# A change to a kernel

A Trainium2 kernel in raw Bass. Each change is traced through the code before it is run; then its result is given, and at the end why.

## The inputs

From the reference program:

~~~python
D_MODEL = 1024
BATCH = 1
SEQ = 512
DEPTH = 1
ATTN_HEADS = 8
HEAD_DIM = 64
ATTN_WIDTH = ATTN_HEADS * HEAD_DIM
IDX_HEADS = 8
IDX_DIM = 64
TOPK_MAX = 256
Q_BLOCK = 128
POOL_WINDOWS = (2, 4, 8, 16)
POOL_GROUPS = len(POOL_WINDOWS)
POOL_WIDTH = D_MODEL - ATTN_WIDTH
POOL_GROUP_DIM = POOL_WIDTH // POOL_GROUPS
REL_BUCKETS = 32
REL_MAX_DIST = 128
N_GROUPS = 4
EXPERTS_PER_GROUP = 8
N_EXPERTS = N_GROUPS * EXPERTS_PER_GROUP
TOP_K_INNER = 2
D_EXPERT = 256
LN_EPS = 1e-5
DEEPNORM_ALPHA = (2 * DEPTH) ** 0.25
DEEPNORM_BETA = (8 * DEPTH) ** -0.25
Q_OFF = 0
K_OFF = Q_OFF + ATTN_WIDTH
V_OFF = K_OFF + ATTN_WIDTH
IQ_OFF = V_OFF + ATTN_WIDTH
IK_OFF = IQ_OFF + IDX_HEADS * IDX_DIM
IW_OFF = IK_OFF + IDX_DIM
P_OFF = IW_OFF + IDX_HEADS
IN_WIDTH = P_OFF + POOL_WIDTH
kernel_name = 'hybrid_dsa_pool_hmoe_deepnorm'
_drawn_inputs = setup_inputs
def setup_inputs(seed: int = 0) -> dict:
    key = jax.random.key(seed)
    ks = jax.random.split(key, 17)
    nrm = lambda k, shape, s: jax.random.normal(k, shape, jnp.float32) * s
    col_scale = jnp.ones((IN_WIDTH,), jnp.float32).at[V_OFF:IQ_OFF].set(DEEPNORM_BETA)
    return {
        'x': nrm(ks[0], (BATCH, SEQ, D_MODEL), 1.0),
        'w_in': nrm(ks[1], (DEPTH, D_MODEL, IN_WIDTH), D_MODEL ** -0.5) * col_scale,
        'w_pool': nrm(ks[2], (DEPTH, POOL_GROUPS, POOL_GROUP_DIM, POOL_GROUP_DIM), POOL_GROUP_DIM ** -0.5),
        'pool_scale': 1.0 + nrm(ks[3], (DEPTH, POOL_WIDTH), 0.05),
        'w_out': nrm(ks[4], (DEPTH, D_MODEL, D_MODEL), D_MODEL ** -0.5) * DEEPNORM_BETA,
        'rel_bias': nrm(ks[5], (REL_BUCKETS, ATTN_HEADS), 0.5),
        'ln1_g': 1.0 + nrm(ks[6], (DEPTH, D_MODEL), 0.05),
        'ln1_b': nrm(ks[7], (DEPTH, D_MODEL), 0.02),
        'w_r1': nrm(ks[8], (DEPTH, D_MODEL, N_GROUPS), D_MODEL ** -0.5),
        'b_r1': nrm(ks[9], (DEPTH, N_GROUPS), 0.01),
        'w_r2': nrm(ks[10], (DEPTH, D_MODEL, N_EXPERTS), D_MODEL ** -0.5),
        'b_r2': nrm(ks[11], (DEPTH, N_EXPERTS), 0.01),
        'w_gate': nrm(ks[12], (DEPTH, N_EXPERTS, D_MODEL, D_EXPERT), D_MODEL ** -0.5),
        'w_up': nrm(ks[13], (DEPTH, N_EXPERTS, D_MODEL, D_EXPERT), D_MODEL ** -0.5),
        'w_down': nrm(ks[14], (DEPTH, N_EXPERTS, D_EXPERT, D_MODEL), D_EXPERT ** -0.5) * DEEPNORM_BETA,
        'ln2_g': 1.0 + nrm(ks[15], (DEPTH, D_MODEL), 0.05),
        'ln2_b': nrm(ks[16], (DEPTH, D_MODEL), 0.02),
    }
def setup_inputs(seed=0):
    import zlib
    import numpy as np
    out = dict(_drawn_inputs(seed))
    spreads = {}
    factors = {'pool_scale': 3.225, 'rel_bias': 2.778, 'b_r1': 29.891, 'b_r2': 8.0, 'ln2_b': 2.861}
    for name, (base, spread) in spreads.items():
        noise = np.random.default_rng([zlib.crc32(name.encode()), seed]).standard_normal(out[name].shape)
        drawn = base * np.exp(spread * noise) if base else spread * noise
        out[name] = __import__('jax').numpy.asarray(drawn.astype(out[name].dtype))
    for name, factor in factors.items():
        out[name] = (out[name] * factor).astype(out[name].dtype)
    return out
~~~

○ ○ ○ ○ ○

• WHAT YOU WILL DO:
Find the lines in the data that include "base", then copy each of them.

• TASK SOLUTION:
    for name, (base, spread) in spreads.items():
        drawn = base * np.exp(spread * noise) if base else spread * noise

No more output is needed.